→ How to complete this task:
Could you please return each line of the data that has the word "version"?

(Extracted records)
────────────────
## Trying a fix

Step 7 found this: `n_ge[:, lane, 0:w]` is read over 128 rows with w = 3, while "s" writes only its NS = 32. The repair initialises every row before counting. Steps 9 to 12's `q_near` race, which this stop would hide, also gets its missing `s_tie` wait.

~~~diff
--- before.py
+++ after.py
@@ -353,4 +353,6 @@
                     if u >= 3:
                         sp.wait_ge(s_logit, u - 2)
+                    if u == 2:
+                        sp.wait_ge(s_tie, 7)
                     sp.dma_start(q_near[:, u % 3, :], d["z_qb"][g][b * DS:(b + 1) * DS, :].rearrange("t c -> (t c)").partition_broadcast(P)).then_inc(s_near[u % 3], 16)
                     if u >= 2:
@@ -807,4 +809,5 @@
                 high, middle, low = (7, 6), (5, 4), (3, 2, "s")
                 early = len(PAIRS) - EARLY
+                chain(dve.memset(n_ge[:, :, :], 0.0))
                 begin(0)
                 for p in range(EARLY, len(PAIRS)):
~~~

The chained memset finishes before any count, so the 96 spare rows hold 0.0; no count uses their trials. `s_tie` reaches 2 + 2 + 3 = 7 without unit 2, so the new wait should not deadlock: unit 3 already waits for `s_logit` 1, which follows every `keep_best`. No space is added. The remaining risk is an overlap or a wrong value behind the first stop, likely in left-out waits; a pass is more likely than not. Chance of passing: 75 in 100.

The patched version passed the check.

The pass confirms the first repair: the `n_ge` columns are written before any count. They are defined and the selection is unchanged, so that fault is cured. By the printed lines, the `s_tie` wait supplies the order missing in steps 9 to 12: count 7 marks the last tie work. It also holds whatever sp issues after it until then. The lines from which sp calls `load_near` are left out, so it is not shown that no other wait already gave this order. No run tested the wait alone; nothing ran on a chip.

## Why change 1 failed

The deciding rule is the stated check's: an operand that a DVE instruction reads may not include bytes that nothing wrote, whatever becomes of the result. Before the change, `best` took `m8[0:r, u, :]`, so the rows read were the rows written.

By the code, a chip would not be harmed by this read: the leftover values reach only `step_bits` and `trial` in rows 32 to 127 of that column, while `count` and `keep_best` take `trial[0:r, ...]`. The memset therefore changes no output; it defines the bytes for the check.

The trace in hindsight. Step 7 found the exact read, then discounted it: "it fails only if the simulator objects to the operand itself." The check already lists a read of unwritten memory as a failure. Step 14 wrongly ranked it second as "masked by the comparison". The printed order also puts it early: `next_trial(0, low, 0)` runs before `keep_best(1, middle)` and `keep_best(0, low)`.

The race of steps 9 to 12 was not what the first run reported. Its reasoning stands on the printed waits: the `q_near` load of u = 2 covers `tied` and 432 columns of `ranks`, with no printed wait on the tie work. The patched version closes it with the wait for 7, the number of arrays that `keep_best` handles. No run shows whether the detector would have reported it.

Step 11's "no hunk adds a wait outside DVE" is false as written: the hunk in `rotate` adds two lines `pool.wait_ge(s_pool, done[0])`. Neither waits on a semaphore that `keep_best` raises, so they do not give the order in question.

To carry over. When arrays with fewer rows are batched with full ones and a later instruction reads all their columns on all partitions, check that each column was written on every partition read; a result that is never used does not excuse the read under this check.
────────────────
→ Task result:
The patched version passed the check.
The race of steps 9 to 12 was not what the first run reported. Its reasoning stands on the printed waits: the `q_near` load of u = 2 covers `tied` and 432 columns of `ranks`, with no printed wait on the tie work. The patched version closes it with the wait for 7, the number of arrays that `keep_best` handles. No run shows whether the detector would have reported it.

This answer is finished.